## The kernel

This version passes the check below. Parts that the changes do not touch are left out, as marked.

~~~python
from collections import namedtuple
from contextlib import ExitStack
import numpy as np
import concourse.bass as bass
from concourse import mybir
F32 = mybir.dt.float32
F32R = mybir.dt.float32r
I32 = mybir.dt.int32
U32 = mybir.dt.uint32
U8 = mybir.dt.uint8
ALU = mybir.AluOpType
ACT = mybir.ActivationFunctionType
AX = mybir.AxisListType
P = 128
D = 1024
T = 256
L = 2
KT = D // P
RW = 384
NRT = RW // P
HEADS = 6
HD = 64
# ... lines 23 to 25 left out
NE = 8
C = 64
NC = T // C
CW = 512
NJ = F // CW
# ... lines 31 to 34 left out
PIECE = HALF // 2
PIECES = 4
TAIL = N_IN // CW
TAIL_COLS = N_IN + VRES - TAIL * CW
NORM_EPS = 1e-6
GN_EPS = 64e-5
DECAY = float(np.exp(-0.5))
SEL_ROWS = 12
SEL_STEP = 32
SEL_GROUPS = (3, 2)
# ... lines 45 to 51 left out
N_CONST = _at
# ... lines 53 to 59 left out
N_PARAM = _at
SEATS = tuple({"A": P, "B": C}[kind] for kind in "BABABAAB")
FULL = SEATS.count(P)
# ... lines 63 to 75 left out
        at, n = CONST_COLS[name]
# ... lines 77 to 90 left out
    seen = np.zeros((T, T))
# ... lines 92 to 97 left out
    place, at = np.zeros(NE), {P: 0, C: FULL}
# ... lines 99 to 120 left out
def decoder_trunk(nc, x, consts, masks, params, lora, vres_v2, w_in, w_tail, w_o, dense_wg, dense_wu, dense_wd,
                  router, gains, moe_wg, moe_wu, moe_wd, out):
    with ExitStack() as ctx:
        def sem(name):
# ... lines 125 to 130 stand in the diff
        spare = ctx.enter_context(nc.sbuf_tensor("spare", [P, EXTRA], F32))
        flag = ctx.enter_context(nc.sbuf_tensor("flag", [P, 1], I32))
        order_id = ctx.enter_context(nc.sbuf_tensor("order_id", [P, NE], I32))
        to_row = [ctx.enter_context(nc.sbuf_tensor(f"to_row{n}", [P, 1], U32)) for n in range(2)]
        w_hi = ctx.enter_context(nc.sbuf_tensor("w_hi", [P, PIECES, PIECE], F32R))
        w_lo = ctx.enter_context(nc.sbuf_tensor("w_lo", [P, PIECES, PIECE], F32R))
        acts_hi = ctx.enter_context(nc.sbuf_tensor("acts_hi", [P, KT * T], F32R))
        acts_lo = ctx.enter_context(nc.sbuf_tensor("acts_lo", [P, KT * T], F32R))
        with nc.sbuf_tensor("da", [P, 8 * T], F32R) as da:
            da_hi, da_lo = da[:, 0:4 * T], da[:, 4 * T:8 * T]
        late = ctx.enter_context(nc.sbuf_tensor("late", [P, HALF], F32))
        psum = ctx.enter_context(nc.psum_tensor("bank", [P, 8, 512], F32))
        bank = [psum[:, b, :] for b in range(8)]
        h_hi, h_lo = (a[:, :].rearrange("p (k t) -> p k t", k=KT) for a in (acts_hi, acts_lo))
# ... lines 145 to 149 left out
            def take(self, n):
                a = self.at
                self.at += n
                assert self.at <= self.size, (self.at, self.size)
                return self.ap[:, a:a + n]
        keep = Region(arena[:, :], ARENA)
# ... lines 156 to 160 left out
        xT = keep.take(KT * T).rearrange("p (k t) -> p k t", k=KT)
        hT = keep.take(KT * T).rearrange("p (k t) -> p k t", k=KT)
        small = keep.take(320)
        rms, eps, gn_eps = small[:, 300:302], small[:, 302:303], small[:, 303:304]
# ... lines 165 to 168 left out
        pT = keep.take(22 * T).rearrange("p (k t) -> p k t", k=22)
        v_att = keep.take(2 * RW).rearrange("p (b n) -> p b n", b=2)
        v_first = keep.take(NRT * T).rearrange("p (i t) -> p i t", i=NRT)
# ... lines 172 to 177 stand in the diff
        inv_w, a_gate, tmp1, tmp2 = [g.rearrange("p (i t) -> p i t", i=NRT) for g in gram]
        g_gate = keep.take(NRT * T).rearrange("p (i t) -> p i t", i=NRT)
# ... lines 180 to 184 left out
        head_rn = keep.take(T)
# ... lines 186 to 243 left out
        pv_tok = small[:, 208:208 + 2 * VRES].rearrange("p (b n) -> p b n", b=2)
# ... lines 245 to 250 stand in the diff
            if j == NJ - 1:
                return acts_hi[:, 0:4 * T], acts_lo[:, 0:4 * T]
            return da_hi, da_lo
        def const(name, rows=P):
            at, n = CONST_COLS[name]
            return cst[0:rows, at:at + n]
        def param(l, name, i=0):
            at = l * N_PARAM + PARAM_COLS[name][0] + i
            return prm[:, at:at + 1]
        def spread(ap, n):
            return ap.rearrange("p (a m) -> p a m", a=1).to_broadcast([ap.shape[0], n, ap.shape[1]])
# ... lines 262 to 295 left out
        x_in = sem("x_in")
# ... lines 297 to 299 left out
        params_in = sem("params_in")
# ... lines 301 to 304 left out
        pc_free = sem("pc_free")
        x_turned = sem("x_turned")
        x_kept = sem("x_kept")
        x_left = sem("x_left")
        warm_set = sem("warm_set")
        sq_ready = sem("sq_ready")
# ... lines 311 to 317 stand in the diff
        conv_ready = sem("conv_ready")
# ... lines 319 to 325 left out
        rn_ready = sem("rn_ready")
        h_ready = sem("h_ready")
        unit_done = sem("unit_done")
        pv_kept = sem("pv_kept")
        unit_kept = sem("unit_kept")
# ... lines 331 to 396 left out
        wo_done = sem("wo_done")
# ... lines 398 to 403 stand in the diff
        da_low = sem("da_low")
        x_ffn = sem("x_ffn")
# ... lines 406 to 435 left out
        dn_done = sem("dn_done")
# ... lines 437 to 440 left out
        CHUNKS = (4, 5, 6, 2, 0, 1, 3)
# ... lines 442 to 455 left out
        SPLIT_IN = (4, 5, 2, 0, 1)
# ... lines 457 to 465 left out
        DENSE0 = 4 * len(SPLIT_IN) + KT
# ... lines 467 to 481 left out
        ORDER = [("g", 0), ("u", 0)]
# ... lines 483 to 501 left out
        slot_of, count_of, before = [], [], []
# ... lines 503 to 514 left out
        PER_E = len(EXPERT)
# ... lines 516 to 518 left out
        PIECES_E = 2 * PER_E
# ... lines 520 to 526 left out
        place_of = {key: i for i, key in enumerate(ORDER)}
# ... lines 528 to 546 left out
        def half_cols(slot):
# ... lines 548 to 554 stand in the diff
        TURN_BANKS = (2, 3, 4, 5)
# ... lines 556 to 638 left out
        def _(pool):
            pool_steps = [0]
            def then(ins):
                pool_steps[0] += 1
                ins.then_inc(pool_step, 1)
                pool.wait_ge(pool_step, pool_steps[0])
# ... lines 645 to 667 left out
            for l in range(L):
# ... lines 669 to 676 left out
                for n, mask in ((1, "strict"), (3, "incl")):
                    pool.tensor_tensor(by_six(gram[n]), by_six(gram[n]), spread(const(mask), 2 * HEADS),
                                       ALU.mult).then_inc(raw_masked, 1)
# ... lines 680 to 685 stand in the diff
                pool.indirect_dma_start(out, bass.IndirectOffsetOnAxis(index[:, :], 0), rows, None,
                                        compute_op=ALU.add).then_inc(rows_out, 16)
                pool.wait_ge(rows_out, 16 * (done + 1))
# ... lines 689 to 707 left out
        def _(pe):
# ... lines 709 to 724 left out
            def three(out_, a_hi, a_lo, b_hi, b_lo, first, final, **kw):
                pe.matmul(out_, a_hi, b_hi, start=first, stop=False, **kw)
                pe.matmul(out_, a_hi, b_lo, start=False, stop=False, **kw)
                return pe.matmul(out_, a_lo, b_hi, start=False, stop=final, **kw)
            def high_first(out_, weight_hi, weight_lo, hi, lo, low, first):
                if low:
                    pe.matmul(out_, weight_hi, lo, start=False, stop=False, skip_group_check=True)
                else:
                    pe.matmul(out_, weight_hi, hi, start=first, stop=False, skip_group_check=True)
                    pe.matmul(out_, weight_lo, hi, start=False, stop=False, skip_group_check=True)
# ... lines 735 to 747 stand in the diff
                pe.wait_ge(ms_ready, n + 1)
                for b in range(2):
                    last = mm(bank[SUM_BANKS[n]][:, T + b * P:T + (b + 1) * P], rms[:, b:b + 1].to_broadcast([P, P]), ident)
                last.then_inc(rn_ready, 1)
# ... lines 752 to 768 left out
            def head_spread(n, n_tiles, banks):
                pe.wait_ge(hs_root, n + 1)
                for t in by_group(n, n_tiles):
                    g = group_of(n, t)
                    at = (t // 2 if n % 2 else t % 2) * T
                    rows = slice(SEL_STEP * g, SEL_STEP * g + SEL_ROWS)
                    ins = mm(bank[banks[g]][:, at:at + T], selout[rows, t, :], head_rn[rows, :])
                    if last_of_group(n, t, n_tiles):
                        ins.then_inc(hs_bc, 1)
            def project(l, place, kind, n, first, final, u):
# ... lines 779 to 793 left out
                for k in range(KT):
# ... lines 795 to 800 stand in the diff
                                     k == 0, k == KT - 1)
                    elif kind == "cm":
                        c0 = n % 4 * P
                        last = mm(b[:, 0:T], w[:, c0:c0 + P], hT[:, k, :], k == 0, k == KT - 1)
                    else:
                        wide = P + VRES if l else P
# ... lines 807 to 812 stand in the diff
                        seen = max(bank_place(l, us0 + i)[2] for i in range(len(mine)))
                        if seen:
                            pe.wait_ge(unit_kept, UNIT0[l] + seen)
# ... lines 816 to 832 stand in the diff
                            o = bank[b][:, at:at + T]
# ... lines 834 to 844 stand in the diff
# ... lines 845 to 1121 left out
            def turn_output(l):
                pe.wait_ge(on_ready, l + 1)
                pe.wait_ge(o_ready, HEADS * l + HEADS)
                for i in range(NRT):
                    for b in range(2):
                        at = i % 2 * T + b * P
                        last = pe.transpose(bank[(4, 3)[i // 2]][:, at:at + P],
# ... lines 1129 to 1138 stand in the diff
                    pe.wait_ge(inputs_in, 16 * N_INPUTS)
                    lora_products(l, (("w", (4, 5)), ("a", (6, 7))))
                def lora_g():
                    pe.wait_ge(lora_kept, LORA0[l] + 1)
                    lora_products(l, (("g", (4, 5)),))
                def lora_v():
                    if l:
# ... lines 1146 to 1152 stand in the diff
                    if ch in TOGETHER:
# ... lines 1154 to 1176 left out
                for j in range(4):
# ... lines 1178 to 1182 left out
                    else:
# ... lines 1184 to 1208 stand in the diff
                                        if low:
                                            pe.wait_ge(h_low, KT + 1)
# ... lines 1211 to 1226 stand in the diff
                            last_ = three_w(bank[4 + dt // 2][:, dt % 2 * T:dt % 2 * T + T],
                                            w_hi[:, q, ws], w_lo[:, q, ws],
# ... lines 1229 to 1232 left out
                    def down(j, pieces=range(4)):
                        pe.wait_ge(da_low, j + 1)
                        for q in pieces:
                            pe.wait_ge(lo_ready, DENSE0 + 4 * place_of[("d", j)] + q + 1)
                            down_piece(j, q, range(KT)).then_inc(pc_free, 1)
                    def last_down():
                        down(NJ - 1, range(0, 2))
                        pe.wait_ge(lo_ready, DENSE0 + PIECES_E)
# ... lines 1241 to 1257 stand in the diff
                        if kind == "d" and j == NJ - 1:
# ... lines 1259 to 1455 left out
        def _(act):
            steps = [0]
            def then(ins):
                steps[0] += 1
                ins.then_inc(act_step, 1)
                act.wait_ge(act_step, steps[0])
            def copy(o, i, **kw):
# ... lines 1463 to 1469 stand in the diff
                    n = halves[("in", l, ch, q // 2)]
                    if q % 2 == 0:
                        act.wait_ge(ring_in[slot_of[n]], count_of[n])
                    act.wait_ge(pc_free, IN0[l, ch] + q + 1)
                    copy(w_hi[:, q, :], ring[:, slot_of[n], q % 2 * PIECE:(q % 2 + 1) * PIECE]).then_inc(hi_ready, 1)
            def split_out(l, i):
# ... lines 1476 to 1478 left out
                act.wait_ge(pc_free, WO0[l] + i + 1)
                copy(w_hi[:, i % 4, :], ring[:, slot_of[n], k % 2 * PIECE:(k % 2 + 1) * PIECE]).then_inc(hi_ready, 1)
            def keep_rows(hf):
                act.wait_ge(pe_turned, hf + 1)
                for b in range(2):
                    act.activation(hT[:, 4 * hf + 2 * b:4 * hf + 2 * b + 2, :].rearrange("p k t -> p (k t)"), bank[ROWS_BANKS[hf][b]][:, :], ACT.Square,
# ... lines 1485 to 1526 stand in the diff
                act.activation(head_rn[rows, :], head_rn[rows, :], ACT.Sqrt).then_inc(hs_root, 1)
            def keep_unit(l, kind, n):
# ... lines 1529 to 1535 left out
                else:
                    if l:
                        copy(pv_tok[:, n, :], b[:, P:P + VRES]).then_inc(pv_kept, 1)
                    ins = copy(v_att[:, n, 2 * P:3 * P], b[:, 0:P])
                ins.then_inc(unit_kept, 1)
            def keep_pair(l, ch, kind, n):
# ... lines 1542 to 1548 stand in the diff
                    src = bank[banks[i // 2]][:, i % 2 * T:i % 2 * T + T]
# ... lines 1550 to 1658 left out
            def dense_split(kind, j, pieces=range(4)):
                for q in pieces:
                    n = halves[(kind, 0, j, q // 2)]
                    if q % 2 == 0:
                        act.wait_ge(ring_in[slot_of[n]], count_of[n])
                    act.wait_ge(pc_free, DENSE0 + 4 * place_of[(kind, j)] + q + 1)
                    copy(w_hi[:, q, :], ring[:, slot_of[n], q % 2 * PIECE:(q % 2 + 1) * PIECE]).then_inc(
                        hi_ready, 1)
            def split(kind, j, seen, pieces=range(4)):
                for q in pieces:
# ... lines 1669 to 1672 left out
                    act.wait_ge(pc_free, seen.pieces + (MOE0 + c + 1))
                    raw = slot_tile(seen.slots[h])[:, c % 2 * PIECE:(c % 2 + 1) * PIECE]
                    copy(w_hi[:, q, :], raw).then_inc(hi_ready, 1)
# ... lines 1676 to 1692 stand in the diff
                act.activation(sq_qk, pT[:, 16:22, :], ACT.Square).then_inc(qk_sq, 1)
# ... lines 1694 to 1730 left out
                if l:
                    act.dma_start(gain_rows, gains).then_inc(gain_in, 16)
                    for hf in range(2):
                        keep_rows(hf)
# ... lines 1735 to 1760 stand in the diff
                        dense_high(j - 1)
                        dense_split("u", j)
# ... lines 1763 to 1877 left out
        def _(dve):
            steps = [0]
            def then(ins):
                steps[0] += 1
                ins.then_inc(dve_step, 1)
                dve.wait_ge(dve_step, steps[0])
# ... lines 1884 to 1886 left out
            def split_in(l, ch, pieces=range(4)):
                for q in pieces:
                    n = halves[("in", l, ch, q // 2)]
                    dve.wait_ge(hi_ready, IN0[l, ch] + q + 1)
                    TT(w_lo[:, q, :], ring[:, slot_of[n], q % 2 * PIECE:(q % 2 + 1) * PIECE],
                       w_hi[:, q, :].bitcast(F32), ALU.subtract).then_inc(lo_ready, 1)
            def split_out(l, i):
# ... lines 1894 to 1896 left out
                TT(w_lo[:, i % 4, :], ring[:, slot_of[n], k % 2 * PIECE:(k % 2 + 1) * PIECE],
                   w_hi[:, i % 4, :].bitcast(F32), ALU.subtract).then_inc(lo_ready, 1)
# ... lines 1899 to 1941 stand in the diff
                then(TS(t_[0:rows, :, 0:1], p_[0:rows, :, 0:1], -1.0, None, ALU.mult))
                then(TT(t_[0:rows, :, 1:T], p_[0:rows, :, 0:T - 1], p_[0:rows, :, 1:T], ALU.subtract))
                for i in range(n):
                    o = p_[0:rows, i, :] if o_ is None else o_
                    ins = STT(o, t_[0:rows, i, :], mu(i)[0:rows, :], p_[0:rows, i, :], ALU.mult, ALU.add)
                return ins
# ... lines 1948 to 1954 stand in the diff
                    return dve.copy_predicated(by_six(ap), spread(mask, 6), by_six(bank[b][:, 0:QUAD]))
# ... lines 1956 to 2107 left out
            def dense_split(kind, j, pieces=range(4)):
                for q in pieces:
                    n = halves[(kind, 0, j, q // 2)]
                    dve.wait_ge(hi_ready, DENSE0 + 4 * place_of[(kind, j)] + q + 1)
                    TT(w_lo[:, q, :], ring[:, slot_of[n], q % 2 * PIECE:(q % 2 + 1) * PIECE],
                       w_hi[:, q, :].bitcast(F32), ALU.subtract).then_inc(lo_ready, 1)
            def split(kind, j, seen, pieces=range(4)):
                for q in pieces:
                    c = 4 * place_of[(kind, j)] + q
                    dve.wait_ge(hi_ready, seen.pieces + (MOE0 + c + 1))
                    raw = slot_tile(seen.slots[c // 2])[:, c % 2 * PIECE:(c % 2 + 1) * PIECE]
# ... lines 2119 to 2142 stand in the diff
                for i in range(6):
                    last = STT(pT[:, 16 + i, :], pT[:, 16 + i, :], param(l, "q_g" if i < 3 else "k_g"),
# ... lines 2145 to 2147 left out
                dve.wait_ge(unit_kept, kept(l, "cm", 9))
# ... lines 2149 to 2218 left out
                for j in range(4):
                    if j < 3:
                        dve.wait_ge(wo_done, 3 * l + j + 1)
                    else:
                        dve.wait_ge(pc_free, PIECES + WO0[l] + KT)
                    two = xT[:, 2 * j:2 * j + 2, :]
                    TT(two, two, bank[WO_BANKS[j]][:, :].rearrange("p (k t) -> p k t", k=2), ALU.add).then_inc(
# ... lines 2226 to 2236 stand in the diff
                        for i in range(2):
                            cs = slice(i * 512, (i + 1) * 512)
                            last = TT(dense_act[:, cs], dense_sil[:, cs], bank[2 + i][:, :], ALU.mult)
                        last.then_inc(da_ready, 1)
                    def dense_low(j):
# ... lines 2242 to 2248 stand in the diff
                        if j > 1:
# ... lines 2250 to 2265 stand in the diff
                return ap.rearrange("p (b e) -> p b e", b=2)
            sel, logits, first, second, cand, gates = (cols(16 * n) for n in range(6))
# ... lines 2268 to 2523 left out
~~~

......

-- Brief --
Please copy the lines above from the line with "in (acts_hi, acts_lo))" up to and including the line with "v_att = keep.take(2", exactly as written and with nothing else.

-- Answer box --
        h_hi, h_lo = (a[:, :].rearrange("p (k t) -> p k t", k=KT) for a in (acts_hi, acts_lo))
# ... lines 145 to 149 left out
            def take(self, n):
                a = self.at
                self.at += n
                assert self.at <= self.size, (self.at, self.size)
                return self.ap[:, a:a + n]
        keep = Region(arena[:, :], ARENA)
# ... lines 156 to 160 left out
        xT = keep.take(KT * T).rearrange("p (k t) -> p k t", k=KT)
        hT = keep.take(KT * T).rearrange("p (k t) -> p k t", k=KT)
        small = keep.take(320)
        rms, eps, gn_eps = small[:, 300:302], small[:, 302:303], small[:, 303:304]
# ... lines 165 to 168 left out
        pT = keep.take(22 * T).rearrange("p (k t) -> p k t", k=22)
        v_att = keep.take(2 * RW).rearrange("p (b n) -> p b n", b=2)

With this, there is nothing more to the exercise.